EXERCISE AIM
Read through the entries below and copy each line where "last" turns up.

DATA FOR THIS TASK
============

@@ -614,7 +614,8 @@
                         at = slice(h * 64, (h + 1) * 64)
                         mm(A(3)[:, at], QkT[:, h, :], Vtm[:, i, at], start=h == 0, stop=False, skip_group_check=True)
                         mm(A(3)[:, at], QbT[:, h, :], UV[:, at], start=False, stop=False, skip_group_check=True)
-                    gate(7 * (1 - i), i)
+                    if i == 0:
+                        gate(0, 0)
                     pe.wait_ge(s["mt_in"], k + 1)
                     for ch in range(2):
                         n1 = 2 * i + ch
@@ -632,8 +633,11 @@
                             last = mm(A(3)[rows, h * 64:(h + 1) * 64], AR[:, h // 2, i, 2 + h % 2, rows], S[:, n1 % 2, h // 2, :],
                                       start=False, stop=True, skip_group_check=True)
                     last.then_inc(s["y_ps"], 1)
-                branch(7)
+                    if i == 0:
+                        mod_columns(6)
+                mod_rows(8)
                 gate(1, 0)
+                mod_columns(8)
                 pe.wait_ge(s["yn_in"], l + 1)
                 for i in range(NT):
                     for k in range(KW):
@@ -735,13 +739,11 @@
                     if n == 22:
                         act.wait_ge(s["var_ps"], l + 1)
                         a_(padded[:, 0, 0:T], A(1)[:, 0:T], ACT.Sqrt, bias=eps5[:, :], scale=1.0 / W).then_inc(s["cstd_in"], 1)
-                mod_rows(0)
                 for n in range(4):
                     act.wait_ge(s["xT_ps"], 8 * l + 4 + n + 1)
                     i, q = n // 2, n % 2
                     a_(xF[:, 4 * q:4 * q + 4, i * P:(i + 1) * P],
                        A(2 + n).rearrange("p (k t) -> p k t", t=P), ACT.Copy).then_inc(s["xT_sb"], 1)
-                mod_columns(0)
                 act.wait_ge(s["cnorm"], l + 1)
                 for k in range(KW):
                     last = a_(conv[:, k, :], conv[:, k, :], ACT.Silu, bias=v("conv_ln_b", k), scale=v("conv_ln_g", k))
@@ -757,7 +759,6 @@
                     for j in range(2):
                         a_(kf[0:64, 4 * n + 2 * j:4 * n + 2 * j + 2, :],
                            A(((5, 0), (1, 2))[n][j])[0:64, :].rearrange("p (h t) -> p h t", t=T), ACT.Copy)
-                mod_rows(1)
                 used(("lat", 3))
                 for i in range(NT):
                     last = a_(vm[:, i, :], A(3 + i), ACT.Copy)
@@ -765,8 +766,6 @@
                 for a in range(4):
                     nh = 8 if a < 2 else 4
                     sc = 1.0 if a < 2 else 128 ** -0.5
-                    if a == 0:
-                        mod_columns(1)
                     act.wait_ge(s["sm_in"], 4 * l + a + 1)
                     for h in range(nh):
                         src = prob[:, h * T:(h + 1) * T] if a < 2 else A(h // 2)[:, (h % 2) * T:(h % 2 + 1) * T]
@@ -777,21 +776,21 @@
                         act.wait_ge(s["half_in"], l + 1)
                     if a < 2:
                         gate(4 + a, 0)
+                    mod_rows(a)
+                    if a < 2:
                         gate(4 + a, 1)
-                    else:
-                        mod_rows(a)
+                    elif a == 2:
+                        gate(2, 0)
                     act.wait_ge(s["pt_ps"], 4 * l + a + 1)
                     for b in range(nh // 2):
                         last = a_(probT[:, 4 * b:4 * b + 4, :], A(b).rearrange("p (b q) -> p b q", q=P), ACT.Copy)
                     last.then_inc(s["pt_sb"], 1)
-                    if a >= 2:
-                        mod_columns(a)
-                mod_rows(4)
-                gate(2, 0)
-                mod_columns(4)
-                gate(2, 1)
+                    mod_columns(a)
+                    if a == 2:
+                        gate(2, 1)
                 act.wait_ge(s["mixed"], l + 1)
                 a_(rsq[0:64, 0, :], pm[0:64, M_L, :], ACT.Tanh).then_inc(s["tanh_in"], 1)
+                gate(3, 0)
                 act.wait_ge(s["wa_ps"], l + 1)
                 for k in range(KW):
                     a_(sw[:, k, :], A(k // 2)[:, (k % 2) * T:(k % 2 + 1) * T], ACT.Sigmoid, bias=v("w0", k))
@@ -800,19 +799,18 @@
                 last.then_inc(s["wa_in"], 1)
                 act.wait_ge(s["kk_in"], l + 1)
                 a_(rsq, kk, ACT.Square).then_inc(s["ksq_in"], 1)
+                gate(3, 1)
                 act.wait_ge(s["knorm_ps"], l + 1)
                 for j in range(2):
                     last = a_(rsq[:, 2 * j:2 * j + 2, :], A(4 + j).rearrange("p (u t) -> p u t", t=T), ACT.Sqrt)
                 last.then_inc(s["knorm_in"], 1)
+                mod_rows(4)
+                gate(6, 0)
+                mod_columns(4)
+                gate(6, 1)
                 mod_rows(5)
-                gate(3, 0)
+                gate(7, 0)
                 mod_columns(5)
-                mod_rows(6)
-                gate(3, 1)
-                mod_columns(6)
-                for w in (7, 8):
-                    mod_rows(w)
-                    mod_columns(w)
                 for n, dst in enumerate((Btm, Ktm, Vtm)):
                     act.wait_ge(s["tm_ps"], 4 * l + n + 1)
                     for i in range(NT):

============

FINISHED TASK
                             last = mm(A(3)[rows, h * 64:(h + 1) * 64], AR[:, h // 2, i, 2 + h % 2, rows], S[:, n1 % 2, h // 2, :],
                     last.then_inc(s["y_ps"], 1)
                     last = a_(conv[:, k, :], conv[:, k, :], ACT.Silu, bias=v("conv_ln_b", k), scale=v("conv_ln_g", k))
                     last = a_(vm[:, i, :], A(3 + i), ACT.Copy)
                         last = a_(probT[:, 4 * b:4 * b + 4, :], A(b).rearrange("p (b q) -> p b q", q=P), ACT.Copy)
                     last.then_inc(s["pt_sb"], 1)
                 last.then_inc(s["wa_in"], 1)
                     last = a_(rsq[:, 2 * j:2 * j + 2, :], A(4 + j).rearrange("p (u t) -> p u t", t=T), ACT.Sqrt)
                 last.then_inc(s["knorm_in"], 1)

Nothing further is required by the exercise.